What to produce: Some of the lines below need repeating. Reproduce exactly those between the lines holding "span | 36% |" and "(us) | 0.694 |", inclusive.

# # # # # # #

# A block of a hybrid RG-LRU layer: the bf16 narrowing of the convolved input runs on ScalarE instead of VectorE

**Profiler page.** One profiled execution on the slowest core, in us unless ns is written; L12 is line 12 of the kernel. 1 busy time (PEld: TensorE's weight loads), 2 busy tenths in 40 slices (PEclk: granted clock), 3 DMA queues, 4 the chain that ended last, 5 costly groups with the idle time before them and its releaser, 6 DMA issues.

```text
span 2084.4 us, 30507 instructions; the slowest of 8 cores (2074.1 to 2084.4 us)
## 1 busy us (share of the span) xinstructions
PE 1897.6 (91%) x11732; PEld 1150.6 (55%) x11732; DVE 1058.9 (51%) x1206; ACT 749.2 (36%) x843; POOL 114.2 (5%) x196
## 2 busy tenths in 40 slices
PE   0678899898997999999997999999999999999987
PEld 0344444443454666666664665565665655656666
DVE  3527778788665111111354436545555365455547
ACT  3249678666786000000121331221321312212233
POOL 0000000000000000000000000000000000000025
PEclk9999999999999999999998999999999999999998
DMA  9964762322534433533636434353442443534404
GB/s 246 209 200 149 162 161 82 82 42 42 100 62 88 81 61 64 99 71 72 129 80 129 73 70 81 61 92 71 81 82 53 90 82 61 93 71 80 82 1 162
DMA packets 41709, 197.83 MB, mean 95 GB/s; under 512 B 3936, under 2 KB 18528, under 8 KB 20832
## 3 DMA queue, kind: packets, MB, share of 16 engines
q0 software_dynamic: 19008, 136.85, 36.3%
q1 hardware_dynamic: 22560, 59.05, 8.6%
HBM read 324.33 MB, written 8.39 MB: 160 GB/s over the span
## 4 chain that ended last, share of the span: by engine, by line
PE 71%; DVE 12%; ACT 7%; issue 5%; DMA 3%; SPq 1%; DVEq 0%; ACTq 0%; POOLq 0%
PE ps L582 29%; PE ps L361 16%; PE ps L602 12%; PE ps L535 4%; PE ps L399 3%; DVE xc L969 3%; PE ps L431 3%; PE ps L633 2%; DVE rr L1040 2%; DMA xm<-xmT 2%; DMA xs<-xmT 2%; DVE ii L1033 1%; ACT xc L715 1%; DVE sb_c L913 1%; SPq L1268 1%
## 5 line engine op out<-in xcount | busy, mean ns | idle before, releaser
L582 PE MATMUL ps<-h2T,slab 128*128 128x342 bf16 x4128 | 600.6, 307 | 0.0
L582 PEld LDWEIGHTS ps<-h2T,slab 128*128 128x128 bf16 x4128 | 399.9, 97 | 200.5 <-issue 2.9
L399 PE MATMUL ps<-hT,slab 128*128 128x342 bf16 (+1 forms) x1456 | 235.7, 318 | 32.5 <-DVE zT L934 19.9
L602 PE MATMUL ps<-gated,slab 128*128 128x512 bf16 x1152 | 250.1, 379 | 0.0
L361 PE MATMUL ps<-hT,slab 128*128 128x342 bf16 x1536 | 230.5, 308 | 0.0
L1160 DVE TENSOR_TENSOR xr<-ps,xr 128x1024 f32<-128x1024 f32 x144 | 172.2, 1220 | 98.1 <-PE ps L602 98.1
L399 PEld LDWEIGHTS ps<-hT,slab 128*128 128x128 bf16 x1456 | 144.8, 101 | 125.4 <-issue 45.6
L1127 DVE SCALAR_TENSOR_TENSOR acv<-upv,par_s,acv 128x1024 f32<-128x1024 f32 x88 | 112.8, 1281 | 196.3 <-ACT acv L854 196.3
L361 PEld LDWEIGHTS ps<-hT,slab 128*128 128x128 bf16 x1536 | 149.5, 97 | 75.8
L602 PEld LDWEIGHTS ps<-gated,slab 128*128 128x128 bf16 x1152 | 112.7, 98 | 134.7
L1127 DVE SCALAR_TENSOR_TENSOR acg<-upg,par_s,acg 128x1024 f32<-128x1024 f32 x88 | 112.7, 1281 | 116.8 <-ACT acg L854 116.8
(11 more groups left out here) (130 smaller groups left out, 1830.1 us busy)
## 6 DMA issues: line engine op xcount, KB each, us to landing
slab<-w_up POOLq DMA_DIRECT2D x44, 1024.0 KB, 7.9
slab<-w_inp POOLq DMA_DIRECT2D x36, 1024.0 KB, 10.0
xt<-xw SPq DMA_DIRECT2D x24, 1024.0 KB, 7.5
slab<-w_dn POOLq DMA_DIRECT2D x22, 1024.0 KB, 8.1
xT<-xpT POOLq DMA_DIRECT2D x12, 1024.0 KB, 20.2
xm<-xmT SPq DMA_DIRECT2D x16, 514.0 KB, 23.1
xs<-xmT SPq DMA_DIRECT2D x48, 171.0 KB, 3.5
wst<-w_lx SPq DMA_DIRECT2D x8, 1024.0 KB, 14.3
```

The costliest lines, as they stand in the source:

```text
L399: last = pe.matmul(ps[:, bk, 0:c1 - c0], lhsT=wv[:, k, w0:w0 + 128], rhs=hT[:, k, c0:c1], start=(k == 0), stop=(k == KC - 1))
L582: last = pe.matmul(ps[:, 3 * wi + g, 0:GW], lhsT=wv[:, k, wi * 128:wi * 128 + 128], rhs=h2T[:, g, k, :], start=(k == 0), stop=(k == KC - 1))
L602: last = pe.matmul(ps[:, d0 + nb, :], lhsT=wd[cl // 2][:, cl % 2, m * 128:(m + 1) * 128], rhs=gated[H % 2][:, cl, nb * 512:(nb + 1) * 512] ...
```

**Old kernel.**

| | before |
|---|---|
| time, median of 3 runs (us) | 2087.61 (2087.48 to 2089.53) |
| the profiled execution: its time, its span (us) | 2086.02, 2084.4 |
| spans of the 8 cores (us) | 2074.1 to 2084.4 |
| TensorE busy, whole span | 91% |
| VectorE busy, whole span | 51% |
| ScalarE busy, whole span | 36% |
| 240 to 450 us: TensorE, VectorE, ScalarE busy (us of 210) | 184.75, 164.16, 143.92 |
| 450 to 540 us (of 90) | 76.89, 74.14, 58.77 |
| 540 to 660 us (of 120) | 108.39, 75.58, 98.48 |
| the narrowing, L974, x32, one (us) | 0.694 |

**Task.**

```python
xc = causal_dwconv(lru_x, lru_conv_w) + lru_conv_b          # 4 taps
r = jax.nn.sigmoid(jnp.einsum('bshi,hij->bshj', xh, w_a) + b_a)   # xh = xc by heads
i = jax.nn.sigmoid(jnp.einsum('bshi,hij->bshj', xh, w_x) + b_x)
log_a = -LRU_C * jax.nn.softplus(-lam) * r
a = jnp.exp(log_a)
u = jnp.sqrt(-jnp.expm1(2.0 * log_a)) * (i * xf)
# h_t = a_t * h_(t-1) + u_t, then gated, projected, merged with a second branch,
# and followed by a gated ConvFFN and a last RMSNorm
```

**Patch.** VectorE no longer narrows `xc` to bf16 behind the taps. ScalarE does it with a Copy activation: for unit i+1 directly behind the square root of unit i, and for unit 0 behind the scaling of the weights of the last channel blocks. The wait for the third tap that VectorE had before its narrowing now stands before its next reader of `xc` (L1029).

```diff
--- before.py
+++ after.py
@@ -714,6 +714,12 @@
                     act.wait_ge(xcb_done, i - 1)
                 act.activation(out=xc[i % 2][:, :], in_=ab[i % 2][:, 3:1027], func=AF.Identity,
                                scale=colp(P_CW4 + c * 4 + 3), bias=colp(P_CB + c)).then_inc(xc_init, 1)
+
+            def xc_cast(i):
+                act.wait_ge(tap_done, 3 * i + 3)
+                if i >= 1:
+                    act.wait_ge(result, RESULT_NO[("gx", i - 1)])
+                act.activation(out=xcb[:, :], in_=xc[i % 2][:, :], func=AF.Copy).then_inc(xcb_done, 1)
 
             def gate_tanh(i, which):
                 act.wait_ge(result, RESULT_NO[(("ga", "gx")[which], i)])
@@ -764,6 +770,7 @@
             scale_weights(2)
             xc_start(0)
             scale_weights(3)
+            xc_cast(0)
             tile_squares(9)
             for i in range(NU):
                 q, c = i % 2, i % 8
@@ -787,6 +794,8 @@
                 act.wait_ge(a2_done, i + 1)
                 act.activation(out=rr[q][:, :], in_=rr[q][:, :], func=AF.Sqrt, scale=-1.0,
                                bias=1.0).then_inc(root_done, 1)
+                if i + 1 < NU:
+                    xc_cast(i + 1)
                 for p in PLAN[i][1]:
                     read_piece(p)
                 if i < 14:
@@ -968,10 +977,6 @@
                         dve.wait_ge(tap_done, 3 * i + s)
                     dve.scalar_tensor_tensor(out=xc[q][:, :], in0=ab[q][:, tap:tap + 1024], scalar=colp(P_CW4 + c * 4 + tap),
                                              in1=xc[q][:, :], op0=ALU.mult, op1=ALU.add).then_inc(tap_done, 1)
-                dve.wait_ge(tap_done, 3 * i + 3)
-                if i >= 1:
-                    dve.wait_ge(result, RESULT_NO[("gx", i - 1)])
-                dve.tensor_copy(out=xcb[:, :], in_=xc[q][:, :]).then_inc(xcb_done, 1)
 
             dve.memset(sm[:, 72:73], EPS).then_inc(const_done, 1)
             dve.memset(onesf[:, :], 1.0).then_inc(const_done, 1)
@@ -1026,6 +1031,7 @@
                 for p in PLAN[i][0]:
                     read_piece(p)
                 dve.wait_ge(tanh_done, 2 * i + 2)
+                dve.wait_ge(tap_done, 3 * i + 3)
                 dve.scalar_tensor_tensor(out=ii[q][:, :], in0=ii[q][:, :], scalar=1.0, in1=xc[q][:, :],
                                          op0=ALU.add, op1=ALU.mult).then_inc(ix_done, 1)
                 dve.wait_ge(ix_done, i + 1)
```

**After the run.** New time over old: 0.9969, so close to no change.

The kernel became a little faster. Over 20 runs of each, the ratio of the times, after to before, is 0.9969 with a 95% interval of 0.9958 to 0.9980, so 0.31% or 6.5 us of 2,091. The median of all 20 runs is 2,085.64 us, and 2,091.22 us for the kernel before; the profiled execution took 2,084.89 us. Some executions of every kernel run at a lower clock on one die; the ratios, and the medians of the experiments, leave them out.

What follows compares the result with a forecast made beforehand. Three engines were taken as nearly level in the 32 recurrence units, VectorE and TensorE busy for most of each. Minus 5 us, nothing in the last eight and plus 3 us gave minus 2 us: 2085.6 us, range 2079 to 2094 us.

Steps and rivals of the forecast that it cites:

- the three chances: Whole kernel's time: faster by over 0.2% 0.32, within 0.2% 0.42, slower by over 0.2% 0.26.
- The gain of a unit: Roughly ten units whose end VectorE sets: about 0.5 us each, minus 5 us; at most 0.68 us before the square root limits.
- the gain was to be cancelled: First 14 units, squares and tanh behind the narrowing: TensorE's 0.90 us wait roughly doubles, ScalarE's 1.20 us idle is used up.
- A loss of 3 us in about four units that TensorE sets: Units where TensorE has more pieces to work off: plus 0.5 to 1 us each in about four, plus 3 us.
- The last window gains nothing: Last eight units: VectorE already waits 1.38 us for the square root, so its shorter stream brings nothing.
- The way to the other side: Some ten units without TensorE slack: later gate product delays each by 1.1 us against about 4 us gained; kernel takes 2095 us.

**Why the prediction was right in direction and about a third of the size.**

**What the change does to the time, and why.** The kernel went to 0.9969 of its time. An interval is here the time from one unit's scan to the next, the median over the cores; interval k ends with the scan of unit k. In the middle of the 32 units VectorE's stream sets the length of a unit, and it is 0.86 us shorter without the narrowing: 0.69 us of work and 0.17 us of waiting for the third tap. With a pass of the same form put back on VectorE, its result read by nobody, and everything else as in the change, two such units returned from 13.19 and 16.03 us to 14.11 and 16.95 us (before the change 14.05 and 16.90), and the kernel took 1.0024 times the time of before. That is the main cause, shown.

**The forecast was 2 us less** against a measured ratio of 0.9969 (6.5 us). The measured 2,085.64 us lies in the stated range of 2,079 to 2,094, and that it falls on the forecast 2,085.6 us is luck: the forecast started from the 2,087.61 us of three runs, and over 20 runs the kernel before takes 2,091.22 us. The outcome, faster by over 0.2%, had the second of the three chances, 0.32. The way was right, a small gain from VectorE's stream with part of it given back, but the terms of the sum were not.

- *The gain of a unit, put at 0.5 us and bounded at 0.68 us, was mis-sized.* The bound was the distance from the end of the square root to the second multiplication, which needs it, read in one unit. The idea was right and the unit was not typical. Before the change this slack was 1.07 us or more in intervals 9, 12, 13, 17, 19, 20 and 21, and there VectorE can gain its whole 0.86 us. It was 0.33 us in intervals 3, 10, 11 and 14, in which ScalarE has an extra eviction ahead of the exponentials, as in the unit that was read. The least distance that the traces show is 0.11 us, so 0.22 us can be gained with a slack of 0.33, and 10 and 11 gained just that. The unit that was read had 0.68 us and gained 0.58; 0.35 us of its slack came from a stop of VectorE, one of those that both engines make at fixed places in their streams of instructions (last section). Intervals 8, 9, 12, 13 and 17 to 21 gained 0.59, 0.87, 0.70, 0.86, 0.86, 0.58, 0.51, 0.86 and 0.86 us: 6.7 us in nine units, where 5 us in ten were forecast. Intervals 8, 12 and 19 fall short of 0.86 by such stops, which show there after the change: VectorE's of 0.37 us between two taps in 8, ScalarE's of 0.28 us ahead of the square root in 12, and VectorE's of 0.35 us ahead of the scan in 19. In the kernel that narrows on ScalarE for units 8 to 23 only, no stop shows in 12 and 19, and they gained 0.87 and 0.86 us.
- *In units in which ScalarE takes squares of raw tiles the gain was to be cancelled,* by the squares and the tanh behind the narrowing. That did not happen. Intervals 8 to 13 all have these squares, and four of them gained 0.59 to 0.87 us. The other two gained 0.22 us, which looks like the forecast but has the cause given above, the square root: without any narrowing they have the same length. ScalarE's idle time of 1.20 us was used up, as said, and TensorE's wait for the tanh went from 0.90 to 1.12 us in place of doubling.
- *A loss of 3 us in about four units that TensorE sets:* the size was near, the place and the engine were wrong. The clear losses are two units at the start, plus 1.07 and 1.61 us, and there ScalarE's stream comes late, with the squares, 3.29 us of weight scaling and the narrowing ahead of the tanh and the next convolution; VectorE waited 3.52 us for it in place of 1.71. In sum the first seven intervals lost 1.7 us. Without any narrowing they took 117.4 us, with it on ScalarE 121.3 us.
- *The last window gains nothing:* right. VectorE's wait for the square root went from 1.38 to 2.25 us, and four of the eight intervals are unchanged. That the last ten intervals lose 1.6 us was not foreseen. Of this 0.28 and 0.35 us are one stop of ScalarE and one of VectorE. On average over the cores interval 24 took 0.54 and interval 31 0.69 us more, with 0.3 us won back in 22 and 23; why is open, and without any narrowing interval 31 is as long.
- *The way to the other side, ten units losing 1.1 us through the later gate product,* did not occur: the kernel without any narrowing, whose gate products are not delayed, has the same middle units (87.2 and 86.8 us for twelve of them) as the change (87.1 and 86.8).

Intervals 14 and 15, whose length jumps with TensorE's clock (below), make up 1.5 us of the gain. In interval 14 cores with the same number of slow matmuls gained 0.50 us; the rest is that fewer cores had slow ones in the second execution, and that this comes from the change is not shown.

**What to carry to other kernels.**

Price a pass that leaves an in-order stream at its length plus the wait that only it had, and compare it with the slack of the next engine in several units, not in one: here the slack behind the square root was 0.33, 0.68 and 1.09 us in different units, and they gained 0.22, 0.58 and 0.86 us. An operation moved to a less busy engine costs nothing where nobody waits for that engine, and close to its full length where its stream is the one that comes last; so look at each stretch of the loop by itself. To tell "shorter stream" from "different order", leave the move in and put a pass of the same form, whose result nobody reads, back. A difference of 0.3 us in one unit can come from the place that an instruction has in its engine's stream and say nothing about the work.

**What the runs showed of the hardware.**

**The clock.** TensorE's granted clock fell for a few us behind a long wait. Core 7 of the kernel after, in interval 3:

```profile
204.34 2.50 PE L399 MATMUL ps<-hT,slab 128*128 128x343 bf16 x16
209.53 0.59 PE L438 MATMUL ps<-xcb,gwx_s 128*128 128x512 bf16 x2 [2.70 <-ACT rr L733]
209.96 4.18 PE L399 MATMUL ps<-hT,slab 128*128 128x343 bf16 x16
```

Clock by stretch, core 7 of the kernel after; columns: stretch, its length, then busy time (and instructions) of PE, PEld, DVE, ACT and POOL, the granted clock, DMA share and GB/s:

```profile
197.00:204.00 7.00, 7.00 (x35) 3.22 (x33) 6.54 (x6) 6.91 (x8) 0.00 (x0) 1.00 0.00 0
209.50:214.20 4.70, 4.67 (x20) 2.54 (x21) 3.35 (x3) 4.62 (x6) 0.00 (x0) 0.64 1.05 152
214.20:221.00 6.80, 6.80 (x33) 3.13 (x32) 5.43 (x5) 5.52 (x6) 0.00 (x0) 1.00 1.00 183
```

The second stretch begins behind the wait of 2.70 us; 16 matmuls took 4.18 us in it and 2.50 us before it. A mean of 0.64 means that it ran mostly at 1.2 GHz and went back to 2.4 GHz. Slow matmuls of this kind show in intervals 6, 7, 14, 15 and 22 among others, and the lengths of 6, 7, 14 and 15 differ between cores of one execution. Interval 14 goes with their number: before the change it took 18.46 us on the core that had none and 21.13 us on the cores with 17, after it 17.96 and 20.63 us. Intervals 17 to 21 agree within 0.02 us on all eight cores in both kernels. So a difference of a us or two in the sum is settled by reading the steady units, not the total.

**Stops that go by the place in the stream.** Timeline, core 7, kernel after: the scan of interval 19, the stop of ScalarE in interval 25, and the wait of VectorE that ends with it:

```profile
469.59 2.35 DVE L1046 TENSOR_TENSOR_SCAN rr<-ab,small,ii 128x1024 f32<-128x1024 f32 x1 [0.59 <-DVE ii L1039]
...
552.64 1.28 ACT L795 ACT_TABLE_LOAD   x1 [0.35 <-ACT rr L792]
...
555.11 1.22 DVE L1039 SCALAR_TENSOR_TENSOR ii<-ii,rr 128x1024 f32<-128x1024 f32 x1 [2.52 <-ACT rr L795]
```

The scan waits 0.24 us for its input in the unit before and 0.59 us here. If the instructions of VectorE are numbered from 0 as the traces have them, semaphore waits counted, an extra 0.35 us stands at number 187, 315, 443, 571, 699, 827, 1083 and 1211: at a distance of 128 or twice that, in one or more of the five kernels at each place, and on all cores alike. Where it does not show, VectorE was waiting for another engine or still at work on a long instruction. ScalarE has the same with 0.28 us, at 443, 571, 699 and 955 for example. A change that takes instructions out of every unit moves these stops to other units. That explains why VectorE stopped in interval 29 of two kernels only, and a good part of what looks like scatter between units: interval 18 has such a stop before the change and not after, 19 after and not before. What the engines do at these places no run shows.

# # # # # # #

Result of this task:
| ScalarE busy, whole span | 36% |
| 240 to 450 us: TensorE, VectorE, ScalarE busy (us of 210) | 184.75, 164.16, 143.92 |
| 450 to 540 us (of 90) | 76.89, 74.14, 58.77 |
| 540 to 660 us (of 120) | 108.39, 75.58, 98.48 |
| the narrowing, L974, x32, one (us) | 0.694 |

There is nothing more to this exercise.